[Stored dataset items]
———
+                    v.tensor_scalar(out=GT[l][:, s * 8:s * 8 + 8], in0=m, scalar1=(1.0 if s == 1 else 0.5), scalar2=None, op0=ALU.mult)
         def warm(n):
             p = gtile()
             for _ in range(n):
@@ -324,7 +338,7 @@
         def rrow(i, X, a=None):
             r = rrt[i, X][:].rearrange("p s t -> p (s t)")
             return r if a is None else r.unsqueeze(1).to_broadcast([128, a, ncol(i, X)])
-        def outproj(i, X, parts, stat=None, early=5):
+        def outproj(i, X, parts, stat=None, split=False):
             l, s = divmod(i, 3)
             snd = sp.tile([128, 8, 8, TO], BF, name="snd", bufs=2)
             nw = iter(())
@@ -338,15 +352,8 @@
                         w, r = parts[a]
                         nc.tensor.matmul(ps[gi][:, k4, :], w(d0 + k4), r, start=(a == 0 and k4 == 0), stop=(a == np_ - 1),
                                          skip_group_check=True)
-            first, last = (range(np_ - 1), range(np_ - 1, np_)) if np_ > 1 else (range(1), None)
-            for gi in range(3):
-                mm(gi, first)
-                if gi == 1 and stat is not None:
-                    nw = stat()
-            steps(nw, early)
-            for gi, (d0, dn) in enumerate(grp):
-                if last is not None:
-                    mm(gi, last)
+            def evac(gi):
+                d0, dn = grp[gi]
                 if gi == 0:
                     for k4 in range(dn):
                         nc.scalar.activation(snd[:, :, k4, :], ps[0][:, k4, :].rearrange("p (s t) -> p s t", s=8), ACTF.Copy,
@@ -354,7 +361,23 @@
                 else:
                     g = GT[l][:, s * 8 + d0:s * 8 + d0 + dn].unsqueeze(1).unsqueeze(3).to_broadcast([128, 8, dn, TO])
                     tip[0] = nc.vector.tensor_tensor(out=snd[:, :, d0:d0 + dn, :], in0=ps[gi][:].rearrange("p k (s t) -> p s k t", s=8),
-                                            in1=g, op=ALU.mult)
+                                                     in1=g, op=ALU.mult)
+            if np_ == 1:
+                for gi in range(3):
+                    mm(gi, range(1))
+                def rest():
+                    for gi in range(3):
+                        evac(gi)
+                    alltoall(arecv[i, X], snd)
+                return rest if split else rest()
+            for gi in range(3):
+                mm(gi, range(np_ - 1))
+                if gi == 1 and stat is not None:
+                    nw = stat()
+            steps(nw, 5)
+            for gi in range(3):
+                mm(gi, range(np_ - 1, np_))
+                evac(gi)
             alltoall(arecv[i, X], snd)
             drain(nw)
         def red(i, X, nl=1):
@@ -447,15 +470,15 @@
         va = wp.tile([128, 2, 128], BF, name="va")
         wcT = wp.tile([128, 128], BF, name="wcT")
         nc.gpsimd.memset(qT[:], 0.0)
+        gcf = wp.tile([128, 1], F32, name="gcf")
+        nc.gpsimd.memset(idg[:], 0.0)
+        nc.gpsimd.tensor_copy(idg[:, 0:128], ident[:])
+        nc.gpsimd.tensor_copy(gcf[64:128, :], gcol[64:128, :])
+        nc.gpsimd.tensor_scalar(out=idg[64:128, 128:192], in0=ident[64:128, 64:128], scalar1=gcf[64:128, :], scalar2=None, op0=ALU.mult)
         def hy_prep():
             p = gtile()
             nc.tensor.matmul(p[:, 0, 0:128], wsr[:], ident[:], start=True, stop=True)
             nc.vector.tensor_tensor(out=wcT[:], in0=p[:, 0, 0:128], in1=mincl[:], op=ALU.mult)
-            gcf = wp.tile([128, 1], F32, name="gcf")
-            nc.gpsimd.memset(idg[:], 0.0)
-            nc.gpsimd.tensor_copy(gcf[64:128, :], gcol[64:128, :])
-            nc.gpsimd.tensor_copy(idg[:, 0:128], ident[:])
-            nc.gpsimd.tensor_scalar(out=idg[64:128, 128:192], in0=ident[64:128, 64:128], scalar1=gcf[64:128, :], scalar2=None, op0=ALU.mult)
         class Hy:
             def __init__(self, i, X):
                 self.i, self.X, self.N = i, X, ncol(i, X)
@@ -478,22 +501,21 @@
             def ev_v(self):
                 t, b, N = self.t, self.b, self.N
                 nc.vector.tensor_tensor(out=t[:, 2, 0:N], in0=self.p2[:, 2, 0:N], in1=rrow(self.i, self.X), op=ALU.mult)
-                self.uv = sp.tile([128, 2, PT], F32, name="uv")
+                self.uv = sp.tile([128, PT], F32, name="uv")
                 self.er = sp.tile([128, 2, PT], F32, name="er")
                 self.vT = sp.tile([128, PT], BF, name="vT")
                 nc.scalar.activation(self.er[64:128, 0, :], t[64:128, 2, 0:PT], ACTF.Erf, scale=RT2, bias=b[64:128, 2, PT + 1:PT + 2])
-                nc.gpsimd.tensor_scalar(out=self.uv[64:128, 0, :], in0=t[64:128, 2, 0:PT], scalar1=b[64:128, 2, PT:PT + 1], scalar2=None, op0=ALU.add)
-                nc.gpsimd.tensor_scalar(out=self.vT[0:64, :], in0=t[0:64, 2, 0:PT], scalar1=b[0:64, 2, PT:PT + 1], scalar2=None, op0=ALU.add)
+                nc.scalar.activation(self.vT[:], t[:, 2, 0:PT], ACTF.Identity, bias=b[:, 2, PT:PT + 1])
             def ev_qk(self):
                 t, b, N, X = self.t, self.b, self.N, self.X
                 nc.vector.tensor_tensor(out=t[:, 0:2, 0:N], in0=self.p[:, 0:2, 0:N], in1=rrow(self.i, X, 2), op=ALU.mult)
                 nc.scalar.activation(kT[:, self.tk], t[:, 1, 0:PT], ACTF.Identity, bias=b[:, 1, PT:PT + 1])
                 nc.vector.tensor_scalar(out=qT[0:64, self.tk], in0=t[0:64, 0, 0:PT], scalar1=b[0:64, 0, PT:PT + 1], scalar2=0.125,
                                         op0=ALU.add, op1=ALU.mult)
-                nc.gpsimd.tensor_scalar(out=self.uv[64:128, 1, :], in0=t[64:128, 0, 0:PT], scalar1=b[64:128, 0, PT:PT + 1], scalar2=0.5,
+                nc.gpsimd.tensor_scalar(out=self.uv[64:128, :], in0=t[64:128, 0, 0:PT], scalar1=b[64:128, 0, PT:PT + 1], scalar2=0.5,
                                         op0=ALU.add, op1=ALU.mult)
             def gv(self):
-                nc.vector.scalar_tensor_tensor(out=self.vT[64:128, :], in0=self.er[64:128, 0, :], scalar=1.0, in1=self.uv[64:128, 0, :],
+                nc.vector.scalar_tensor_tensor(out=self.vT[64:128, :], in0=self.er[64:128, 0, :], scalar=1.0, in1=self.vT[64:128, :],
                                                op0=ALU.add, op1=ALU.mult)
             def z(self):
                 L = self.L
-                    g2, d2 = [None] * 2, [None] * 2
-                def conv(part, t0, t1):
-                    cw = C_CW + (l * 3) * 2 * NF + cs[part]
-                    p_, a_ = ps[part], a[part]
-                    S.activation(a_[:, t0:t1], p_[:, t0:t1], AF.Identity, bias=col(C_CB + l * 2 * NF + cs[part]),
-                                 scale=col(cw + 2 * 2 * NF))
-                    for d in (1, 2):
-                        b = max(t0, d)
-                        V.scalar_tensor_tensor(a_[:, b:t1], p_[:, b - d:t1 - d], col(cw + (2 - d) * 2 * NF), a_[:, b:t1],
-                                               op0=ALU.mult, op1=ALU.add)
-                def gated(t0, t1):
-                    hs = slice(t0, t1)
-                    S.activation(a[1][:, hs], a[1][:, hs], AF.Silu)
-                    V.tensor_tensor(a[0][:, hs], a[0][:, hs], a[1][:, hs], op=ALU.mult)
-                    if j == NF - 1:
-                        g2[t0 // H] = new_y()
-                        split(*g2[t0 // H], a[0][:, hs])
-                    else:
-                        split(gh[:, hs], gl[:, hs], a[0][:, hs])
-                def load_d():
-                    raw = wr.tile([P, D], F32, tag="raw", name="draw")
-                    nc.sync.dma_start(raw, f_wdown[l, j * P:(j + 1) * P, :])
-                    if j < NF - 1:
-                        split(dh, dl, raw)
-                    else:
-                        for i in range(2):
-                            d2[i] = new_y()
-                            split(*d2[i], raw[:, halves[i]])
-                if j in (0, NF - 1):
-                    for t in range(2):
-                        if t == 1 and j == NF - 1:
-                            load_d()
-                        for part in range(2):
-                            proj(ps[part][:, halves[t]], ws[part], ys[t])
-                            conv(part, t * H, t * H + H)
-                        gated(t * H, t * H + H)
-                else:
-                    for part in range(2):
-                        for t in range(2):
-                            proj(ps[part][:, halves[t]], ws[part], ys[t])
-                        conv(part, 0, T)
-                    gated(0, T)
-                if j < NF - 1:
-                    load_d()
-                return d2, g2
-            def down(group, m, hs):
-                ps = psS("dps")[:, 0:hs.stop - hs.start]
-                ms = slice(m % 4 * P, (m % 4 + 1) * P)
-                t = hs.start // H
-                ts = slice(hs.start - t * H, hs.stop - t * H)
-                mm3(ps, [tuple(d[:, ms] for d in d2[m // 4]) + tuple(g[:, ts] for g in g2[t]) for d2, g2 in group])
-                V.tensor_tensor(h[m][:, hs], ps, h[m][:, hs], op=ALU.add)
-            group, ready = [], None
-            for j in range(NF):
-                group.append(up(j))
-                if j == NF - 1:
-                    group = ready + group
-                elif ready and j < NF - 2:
———
= Task objective =
Check every line above for the string "gcol", and copy the ones that have it.

= Result =
+        nc.gpsimd.tensor_copy(gcf[64:128, :], gcol[64:128, :])
-            nc.gpsimd.tensor_copy(gcf[64:128, :], gcol[64:128, :])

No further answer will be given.